DATA PROVIDED –
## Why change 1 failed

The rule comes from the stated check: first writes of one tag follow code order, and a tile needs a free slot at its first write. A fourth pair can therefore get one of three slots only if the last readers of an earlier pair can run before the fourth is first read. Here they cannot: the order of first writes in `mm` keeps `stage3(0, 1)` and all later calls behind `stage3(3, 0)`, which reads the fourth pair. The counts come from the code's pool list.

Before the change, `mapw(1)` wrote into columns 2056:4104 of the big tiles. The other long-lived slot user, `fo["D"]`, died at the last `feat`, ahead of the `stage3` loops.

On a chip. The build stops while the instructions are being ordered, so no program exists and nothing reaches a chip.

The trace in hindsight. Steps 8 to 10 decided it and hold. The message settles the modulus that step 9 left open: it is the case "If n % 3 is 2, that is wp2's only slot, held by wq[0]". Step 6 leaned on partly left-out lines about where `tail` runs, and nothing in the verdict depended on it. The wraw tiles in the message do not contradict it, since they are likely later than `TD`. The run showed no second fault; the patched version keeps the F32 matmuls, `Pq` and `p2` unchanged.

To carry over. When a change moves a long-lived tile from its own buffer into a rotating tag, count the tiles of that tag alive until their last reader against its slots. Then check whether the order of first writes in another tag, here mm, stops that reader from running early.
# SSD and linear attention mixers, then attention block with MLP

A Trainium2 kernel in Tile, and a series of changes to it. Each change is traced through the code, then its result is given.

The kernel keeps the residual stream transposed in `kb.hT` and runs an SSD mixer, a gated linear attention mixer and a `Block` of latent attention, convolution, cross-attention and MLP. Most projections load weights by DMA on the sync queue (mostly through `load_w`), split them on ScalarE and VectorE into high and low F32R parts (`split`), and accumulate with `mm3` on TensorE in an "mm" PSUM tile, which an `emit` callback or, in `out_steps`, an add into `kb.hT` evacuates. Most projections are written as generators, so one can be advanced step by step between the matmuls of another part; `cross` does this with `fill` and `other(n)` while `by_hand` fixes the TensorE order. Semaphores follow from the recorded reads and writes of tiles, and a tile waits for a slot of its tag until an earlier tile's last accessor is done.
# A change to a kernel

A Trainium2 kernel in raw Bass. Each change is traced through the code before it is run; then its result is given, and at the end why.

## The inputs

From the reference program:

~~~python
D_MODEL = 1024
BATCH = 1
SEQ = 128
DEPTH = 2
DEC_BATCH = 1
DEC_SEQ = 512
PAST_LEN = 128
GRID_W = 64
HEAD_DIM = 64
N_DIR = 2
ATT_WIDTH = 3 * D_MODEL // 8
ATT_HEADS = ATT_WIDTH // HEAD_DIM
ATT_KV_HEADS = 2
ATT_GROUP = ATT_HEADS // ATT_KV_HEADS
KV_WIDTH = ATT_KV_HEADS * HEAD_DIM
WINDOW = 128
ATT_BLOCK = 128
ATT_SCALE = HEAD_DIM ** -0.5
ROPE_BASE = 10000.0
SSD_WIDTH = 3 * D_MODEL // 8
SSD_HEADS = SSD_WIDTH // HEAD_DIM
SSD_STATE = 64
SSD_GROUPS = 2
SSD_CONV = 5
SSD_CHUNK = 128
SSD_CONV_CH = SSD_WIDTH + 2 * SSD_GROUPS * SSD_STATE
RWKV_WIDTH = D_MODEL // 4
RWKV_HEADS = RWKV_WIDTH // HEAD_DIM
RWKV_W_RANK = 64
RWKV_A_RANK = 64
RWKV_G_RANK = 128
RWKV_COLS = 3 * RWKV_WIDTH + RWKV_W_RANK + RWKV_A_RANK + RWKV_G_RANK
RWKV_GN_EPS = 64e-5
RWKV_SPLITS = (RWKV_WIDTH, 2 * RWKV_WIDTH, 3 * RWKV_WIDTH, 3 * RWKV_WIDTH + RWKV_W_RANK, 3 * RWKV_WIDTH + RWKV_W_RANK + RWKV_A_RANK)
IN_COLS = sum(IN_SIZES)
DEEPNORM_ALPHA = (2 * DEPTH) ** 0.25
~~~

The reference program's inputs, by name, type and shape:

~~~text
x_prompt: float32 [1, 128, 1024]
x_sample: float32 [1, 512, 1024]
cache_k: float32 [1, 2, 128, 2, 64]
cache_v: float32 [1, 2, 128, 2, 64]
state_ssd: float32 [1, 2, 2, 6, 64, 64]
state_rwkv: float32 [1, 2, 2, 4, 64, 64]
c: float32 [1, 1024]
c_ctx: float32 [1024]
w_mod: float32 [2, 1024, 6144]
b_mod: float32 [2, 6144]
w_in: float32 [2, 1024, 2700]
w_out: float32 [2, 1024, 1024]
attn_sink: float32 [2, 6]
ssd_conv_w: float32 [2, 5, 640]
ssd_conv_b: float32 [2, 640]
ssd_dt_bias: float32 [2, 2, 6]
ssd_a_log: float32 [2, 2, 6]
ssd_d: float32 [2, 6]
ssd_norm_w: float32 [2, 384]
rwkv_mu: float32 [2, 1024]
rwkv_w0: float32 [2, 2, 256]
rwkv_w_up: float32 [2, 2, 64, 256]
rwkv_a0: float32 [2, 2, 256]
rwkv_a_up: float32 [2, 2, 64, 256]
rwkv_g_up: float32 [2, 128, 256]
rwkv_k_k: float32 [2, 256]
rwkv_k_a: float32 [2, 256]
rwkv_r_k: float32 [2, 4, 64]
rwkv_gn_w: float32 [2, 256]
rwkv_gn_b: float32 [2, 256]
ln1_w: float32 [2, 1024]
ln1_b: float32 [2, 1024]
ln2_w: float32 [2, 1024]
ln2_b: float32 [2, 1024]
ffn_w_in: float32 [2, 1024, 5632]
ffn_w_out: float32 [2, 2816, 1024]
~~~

...

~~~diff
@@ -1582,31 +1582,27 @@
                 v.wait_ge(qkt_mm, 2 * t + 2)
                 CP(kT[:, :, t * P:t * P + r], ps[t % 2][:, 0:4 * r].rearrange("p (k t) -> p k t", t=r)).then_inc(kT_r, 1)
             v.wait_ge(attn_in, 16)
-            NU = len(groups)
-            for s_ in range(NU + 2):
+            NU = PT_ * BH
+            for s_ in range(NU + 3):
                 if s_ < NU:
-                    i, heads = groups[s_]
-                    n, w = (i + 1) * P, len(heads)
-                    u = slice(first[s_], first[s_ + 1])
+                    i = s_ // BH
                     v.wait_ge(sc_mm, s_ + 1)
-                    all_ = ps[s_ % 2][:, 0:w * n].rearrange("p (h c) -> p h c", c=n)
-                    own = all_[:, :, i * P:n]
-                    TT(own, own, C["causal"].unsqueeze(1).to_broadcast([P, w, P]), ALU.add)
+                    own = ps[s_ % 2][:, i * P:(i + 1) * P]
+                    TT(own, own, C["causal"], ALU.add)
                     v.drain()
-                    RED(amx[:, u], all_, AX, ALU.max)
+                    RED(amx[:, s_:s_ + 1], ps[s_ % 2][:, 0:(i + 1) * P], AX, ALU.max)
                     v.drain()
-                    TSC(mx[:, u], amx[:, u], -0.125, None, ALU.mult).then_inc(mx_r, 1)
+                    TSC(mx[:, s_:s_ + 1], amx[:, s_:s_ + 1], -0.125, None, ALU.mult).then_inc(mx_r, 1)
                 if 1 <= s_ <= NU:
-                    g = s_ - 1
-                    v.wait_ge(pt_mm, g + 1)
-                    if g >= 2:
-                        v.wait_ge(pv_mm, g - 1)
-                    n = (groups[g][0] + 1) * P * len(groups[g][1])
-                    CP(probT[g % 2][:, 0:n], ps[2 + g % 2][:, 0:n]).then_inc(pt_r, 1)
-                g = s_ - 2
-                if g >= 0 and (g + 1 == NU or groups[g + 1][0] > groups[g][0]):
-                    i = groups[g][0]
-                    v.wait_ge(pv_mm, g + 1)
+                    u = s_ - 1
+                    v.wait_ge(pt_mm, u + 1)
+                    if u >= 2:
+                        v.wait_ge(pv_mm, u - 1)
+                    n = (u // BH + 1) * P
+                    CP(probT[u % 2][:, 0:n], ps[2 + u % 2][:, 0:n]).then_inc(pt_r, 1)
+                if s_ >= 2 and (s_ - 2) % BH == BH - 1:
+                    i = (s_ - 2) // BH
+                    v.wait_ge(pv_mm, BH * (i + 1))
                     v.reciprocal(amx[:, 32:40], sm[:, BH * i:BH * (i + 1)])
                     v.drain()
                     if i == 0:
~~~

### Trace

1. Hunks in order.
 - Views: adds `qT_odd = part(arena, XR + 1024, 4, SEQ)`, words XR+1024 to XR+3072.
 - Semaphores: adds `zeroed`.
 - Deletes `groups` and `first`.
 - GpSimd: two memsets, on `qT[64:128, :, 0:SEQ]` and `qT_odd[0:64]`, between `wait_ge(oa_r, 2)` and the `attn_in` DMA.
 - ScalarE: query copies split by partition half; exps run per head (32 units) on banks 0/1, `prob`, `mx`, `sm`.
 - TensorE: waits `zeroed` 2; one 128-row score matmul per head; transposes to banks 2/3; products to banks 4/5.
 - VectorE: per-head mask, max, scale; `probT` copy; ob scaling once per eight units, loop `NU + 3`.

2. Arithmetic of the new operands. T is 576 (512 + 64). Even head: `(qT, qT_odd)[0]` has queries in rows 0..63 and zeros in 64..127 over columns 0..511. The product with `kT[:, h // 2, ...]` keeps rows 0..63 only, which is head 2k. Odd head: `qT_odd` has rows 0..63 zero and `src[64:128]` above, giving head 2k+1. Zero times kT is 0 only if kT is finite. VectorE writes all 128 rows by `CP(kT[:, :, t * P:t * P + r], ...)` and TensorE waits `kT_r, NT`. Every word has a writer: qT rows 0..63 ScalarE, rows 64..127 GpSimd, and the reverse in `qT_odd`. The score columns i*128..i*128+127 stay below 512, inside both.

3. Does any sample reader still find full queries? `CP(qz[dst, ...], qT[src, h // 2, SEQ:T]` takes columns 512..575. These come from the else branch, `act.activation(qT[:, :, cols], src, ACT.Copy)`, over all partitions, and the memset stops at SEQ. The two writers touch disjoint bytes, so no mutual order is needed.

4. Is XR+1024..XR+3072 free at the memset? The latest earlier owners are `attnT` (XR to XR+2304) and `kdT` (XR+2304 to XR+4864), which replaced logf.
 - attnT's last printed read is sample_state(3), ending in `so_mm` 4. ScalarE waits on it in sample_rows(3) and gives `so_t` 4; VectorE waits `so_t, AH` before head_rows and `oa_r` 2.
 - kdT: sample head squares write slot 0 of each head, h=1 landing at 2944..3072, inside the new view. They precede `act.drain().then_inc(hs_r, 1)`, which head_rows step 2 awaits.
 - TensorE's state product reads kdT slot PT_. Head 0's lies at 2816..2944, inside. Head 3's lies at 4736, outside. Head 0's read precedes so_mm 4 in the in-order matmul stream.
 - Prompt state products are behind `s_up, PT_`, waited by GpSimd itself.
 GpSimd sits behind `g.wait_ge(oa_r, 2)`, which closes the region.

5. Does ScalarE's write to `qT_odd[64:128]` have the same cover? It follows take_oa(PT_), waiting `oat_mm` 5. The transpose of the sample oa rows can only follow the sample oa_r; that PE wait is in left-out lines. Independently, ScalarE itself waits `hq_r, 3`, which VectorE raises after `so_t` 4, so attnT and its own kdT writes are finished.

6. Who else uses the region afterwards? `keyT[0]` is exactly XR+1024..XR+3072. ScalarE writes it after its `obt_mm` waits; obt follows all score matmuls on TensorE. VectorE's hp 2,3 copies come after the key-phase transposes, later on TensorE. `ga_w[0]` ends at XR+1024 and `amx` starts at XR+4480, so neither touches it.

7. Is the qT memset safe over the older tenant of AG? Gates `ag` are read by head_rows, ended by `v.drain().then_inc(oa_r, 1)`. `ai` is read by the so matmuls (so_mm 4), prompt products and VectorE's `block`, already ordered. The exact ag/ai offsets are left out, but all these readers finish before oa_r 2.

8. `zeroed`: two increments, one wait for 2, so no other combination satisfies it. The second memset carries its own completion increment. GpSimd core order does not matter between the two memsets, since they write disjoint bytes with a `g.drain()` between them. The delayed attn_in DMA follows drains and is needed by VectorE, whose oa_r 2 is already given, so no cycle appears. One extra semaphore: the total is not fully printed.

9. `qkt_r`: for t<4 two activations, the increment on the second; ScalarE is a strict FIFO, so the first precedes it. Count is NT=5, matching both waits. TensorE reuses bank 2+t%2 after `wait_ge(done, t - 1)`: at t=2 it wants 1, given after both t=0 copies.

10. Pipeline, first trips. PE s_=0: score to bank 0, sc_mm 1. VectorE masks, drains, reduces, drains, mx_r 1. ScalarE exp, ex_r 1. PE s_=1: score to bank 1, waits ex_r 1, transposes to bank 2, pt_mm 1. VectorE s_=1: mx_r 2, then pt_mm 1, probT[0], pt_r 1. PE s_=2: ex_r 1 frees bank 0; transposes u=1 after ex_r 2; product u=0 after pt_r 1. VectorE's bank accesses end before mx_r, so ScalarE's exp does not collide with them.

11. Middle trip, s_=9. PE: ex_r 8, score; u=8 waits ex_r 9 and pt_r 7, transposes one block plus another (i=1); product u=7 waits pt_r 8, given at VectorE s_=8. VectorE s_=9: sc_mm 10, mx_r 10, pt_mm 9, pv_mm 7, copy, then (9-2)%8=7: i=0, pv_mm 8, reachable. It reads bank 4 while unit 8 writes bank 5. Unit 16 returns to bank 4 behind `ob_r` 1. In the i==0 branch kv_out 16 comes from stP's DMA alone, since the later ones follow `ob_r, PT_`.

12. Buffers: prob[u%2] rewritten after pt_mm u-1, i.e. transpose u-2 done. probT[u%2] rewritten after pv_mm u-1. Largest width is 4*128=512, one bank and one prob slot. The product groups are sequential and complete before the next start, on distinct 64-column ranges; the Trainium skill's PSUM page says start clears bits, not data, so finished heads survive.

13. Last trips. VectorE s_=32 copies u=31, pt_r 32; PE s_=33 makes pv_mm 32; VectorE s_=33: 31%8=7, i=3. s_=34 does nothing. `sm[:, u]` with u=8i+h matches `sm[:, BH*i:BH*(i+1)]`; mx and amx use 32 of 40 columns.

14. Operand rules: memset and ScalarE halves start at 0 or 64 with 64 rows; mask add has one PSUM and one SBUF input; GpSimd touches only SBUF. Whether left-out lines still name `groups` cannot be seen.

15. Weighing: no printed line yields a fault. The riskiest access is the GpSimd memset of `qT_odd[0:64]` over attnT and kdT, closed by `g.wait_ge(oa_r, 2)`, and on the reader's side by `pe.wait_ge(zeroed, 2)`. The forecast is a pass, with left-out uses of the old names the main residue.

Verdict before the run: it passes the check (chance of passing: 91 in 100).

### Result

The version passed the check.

ACTIVITY –
The number alone is wanted: how many lines of the records above include the string "units".

ANSWER AREA –
2